» Task description
From the records below, copy out exactly the lines from the one containing "NEG = -1.0e30" to the one containing "0.6·2 = 23.6.", both included. Add nothing else.

■ ■ ■ ■

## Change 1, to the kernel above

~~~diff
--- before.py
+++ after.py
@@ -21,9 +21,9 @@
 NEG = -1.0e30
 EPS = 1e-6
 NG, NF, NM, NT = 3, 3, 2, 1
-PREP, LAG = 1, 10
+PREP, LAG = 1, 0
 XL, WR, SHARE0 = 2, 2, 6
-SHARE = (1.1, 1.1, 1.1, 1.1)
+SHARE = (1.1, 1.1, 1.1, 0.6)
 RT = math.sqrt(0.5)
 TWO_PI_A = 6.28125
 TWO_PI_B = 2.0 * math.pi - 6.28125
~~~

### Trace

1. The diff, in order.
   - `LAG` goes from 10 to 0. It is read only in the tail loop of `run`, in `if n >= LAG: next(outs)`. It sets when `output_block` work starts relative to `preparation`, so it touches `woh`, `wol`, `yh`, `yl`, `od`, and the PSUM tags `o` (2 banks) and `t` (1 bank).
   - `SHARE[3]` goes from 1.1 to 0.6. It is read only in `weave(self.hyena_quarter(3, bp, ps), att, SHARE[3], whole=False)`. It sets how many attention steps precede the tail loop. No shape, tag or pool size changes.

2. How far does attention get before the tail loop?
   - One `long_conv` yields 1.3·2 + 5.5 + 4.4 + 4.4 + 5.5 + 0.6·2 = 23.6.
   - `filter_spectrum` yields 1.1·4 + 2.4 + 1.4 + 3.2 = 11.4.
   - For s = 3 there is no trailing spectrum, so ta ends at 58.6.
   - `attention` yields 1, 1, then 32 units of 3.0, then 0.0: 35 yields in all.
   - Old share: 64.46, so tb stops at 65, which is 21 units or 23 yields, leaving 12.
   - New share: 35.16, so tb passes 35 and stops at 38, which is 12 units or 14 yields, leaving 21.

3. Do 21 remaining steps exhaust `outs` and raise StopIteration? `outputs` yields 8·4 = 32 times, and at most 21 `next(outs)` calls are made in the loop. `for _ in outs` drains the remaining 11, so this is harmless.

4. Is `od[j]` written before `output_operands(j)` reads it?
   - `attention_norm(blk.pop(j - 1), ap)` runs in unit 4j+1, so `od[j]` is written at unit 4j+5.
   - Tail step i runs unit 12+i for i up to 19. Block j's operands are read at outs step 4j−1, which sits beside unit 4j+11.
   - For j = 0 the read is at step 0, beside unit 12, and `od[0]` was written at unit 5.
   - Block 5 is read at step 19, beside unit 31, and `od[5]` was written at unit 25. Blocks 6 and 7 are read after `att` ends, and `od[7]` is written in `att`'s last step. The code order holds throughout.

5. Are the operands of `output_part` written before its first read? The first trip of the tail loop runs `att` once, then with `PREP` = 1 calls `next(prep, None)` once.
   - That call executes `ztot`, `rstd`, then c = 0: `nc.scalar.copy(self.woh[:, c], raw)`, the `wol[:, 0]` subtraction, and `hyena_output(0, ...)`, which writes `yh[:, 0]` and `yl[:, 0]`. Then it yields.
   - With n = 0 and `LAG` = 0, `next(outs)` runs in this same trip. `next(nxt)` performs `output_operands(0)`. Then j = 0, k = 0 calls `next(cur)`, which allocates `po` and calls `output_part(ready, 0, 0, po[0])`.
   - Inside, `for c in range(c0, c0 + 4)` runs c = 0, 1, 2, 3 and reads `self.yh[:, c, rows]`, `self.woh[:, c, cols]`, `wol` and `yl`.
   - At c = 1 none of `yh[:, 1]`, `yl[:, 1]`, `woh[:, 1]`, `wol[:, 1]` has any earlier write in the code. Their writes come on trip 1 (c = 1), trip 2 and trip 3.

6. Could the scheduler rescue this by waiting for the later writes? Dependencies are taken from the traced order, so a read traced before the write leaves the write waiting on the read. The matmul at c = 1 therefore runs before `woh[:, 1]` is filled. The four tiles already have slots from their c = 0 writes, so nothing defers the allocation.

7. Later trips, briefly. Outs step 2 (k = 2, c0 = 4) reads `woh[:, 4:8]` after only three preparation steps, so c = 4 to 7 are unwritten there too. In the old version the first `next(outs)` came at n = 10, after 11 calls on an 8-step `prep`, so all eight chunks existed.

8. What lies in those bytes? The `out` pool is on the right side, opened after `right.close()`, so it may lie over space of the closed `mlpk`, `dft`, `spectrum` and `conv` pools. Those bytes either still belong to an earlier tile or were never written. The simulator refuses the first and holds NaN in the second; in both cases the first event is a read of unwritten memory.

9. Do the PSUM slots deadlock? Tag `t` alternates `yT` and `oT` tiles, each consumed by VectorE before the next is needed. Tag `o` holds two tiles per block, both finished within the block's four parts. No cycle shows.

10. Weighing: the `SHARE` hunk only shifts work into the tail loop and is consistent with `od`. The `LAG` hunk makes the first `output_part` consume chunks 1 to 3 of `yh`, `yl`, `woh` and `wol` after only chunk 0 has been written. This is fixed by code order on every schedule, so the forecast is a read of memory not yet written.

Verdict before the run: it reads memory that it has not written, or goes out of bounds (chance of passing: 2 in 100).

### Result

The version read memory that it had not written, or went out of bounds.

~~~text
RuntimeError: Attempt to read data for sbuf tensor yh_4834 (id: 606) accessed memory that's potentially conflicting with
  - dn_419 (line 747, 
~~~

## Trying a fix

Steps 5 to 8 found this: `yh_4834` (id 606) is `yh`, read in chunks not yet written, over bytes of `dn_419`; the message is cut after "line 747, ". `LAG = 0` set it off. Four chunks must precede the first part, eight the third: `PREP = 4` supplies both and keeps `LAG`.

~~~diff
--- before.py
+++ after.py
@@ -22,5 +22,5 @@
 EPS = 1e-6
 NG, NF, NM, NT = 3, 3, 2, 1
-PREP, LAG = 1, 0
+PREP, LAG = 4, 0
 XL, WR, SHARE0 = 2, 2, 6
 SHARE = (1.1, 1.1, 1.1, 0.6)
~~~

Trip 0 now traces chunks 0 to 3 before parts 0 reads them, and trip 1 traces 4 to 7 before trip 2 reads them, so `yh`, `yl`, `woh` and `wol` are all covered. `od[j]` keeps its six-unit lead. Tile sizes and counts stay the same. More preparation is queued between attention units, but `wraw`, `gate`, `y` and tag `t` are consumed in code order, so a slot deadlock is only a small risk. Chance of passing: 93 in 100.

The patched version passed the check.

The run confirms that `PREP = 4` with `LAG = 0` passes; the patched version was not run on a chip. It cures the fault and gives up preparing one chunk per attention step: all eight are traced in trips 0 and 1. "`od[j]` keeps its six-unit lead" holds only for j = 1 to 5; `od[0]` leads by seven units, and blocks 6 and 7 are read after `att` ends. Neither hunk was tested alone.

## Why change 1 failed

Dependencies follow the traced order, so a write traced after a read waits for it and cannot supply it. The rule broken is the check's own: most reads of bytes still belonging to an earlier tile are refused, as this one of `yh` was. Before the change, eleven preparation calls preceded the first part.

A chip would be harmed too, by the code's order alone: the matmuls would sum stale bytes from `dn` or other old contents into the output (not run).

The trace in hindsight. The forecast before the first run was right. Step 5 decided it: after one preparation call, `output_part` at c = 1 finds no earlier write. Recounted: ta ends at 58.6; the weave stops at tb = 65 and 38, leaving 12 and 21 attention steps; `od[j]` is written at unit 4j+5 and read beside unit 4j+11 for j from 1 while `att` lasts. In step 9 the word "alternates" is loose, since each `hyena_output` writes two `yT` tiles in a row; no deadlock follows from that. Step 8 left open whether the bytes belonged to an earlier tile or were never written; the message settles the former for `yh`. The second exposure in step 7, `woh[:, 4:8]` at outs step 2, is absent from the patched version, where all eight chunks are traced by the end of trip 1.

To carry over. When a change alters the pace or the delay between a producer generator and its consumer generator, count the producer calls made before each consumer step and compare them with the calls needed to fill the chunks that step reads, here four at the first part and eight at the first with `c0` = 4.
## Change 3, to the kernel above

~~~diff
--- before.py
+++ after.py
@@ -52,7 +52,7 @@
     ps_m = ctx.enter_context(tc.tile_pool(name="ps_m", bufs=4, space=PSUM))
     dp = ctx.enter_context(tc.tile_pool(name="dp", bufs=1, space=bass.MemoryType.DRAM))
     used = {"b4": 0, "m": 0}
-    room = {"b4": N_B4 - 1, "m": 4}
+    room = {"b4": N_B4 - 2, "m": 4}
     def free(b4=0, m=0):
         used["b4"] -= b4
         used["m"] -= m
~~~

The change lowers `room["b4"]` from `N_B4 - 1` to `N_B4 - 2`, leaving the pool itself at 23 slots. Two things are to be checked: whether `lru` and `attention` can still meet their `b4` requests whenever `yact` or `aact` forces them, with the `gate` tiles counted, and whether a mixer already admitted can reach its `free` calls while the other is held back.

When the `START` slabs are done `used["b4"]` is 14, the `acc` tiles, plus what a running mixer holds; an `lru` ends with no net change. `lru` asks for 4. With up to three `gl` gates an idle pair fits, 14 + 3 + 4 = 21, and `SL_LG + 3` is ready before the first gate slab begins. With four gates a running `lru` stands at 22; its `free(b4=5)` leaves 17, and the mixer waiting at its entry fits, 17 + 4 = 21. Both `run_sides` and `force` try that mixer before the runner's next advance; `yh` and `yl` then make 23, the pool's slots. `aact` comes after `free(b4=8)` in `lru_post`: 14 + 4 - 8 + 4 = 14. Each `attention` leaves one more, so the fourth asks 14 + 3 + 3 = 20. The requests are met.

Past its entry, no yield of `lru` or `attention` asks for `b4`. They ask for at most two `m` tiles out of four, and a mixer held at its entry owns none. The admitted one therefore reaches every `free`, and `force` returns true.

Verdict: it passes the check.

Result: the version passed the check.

■ ■ ■ ■

» Result of this exercise
 NEG = -1.0e30
 EPS = 1e-6
 NG, NF, NM, NT = 3, 3, 2, 1
-PREP, LAG = 1, 10
+PREP, LAG = 1, 0
 XL, WR, SHARE0 = 2, 2, 6
-SHARE = (1.1, 1.1, 1.1, 1.1)
+SHARE = (1.1, 1.1, 1.1, 0.6)
 RT = math.sqrt(0.5)
 TWO_PI_A = 6.28125
 TWO_PI_B = 2.0 * math.pi - 6.28125
~~~

### Trace

1. The diff, in order.
   - `LAG` goes from 10 to 0. It is read only in the tail loop of `run`, in `if n >= LAG: next(outs)`. It sets when `output_block` work starts relative to `preparation`, so it touches `woh`, `wol`, `yh`, `yl`, `od`, and the PSUM tags `o` (2 banks) and `t` (1 bank).
   - `SHARE[3]` goes from 1.1 to 0.6. It is read only in `weave(self.hyena_quarter(3, bp, ps), att, SHARE[3], whole=False)`. It sets how many attention steps precede the tail loop. No shape, tag or pool size changes.

2. How far does attention get before the tail loop?
   - One `long_conv` yields 1.3·2 + 5.5 + 4.4 + 4.4 + 5.5 + 0.6·2 = 23.6.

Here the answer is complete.